> _What you need to do_: In the entries that follow, the first line to write out is the one containing "The account below", and the last is the one containing "- The wait at". Reproduce that stretch exactly, with nothing before or after it.

Dataset entries START

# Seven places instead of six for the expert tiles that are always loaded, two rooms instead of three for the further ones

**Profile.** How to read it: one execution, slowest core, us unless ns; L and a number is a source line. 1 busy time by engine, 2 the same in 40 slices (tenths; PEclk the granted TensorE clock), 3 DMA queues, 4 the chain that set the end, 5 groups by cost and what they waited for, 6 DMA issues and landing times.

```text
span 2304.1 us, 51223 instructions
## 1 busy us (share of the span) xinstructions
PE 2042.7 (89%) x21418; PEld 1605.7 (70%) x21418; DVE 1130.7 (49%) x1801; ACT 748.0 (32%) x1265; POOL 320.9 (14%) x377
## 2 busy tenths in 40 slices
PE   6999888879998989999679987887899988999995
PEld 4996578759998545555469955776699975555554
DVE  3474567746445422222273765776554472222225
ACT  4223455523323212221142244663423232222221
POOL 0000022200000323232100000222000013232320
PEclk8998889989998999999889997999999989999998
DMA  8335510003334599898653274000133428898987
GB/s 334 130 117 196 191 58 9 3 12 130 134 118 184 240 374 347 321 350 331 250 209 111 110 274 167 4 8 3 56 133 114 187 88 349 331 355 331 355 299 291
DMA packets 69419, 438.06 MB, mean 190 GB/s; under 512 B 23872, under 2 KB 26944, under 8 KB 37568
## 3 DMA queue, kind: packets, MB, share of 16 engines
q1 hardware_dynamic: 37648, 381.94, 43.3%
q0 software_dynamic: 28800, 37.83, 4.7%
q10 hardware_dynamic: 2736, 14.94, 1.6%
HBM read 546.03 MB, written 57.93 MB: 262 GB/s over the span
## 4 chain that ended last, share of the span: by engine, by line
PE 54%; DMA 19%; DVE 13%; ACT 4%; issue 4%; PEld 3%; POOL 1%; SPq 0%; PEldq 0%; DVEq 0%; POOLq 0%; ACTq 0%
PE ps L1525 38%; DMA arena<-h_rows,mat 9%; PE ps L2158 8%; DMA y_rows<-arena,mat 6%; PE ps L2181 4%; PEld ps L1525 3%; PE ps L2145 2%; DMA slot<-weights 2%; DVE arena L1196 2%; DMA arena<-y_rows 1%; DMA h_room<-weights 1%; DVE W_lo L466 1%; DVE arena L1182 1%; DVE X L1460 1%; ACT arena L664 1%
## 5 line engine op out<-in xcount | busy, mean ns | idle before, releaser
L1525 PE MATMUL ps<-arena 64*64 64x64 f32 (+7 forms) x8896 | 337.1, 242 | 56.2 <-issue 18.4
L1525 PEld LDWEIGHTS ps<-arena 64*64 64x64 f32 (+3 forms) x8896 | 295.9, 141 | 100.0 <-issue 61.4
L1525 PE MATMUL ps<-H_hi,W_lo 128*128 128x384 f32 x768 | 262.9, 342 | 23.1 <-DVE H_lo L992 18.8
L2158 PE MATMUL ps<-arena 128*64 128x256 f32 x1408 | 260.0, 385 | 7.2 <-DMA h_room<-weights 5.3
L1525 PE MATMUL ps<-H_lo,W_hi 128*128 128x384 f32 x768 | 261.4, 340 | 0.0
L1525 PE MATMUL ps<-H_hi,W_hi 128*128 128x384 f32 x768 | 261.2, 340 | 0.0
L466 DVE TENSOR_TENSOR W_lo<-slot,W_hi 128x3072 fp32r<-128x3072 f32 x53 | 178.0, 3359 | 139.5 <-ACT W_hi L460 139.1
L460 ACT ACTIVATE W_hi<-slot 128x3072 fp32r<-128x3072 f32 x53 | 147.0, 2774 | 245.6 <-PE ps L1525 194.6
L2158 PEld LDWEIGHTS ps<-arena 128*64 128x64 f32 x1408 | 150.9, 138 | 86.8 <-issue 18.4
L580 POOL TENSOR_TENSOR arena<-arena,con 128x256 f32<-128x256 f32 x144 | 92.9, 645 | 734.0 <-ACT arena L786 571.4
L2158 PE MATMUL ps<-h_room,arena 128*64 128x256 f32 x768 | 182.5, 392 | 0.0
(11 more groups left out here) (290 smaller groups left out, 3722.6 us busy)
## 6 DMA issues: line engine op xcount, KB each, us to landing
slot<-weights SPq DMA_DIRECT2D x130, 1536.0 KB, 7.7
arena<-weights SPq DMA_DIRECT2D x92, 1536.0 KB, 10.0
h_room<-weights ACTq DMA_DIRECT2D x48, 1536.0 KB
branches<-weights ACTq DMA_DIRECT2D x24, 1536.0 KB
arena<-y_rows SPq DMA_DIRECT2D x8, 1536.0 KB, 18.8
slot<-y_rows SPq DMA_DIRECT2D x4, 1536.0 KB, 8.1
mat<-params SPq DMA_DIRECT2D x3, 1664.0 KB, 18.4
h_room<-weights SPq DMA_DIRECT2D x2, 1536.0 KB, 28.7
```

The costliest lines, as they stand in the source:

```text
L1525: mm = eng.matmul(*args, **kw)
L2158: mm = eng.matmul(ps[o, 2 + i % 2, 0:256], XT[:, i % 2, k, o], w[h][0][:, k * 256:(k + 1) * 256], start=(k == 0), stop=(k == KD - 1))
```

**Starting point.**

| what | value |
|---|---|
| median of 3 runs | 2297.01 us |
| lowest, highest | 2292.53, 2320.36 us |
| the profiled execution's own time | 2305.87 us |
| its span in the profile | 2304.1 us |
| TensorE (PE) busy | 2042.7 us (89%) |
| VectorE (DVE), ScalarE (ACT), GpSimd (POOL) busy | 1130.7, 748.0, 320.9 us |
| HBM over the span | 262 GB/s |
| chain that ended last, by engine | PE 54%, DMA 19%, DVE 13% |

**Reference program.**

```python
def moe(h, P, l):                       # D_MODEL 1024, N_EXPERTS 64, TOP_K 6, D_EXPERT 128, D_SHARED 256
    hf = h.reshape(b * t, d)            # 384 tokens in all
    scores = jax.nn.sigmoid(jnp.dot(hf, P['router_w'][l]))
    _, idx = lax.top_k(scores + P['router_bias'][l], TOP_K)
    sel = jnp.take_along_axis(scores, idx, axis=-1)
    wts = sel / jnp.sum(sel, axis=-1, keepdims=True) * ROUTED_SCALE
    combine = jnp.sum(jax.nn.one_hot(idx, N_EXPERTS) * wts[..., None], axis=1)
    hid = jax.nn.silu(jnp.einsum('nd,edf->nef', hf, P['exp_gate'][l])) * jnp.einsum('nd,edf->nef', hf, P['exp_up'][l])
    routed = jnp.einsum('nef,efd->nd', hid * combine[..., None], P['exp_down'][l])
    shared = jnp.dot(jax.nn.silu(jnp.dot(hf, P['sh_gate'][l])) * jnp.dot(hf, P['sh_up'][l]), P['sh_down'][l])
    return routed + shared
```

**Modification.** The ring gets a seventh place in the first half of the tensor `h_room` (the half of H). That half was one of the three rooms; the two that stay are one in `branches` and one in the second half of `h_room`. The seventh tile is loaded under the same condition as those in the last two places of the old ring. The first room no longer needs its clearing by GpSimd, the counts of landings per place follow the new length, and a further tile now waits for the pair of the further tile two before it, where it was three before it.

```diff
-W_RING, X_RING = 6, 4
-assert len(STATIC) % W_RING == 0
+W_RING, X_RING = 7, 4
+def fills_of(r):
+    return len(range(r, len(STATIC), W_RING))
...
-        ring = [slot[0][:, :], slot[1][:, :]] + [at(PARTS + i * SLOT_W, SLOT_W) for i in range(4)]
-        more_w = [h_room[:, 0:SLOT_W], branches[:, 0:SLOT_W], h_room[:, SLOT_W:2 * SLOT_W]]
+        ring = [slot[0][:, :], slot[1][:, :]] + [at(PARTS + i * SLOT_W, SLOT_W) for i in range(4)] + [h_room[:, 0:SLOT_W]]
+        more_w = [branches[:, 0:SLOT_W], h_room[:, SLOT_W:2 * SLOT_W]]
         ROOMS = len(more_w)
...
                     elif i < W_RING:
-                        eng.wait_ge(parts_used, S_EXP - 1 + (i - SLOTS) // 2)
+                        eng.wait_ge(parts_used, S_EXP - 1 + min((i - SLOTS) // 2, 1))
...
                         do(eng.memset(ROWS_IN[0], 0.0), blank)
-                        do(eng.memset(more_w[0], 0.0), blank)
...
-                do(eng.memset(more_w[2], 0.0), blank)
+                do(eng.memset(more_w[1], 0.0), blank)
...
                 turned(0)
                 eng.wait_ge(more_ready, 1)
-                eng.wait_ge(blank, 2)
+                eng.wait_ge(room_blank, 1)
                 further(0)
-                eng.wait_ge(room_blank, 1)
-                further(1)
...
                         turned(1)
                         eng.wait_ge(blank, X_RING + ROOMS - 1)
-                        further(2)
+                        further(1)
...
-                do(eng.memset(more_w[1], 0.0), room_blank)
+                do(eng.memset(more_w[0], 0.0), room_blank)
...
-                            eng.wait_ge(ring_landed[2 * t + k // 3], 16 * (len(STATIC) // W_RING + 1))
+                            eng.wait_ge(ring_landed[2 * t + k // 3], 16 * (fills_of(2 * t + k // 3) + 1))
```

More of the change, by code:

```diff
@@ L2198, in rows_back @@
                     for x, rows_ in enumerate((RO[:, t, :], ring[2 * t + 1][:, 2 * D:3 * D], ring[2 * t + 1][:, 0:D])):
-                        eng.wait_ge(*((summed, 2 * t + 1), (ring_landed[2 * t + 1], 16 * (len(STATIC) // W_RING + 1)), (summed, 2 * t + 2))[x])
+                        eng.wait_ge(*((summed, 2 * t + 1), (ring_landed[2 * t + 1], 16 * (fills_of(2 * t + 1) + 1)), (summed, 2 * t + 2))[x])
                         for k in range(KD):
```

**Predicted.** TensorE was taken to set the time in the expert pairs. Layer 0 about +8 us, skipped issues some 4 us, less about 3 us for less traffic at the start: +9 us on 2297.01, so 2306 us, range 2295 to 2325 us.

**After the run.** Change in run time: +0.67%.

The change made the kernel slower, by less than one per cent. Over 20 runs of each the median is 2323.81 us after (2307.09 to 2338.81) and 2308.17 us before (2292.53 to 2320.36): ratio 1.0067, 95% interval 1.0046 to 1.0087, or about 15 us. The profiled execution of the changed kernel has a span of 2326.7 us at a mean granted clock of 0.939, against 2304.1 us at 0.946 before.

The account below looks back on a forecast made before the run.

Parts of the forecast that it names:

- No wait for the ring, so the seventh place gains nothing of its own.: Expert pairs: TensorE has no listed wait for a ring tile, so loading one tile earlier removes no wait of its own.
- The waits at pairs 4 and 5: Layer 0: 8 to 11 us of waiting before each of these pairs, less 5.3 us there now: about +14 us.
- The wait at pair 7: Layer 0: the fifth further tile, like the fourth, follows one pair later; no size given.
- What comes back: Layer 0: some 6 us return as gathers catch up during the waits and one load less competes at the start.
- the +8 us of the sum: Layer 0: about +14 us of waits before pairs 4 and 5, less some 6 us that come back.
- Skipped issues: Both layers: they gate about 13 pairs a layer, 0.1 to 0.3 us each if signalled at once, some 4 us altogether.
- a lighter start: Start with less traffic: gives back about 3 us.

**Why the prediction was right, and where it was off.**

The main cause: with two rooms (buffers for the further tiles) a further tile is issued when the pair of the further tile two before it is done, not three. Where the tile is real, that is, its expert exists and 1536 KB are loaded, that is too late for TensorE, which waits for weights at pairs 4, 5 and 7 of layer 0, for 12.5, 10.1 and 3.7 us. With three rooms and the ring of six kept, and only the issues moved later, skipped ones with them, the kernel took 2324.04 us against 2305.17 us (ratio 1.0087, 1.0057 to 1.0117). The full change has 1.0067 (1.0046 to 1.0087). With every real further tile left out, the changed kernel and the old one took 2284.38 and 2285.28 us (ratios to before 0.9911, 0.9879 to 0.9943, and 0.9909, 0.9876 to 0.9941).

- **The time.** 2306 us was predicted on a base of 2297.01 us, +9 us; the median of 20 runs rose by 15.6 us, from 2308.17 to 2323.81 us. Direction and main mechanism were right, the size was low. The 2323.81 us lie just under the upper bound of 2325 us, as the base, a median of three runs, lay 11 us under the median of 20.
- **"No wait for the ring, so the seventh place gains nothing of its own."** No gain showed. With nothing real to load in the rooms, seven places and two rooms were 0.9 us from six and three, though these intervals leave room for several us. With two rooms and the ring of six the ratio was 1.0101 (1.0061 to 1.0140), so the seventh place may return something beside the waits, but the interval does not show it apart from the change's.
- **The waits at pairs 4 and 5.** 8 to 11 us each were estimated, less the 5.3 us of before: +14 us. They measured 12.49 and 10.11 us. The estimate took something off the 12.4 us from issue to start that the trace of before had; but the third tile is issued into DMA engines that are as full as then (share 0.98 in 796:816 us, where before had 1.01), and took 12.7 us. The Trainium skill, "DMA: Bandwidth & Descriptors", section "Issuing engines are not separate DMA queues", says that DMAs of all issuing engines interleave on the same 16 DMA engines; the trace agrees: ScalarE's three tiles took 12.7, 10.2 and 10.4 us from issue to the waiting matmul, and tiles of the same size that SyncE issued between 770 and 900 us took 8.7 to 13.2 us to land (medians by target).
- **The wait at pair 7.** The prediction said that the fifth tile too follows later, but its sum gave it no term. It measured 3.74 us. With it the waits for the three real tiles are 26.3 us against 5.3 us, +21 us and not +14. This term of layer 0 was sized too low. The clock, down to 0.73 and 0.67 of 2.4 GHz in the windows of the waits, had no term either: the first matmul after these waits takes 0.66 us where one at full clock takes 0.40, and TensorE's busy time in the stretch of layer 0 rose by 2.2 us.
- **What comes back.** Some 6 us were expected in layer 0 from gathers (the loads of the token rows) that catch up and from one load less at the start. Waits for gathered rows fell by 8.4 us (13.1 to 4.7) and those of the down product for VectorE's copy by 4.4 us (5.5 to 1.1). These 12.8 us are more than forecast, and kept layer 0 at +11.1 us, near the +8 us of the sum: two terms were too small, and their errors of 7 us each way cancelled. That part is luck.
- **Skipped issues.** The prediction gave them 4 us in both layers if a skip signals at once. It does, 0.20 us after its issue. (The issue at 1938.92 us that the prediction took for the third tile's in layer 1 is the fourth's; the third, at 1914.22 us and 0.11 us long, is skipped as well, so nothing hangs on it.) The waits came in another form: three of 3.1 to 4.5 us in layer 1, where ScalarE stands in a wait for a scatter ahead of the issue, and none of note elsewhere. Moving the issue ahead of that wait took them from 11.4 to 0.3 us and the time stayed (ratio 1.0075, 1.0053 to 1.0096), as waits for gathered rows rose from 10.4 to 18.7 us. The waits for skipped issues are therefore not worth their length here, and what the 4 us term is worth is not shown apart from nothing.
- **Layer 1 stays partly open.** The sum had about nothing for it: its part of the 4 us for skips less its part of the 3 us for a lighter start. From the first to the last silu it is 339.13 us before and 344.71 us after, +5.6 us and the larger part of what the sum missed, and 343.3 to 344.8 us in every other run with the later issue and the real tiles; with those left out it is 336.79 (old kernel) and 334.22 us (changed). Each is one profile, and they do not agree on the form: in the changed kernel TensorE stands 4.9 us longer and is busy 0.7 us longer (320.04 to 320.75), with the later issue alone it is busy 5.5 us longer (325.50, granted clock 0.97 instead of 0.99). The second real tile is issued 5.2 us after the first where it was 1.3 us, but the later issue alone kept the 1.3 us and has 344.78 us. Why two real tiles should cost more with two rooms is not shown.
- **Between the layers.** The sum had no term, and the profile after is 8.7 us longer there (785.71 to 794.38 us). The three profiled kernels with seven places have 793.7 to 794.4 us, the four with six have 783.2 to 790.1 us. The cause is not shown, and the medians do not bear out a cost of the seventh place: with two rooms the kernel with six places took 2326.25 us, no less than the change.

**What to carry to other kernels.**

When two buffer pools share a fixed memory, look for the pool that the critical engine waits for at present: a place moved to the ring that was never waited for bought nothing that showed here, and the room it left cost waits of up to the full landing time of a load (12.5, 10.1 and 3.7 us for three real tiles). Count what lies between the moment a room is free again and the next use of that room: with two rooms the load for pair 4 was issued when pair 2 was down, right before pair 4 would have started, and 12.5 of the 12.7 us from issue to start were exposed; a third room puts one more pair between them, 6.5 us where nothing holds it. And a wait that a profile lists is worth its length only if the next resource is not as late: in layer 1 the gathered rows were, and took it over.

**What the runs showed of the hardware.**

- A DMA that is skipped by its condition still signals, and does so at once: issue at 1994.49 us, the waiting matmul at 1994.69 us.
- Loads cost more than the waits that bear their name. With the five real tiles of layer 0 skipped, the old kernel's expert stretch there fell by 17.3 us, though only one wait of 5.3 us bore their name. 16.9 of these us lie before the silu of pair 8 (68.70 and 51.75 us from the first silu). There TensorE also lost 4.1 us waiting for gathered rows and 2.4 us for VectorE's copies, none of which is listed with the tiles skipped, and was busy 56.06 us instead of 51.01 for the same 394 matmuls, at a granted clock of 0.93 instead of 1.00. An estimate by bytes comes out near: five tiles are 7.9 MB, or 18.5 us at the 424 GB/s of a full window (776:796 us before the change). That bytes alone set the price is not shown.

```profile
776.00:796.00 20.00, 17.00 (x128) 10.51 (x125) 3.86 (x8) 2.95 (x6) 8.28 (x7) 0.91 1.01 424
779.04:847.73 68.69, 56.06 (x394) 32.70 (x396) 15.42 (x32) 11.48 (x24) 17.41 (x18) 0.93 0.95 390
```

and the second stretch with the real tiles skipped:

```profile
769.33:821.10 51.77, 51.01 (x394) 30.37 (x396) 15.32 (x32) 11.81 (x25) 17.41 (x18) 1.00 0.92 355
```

Dataset entries END

> _Exercise response_:
The account below looks back on a forecast made before the run.

Parts of the forecast that it names:

- No wait for the ring, so the seventh place gains nothing of its own.: Expert pairs: TensorE has no listed wait for a ring tile, so loading one tile earlier removes no wait of its own.
- The waits at pairs 4 and 5: Layer 0: 8 to 11 us of waiting before each of these pairs, less 5.3 us there now: about +14 us.
- The wait at pair 7: Layer 0: the fifth further tile, like the fourth, follows one pair later; no size given.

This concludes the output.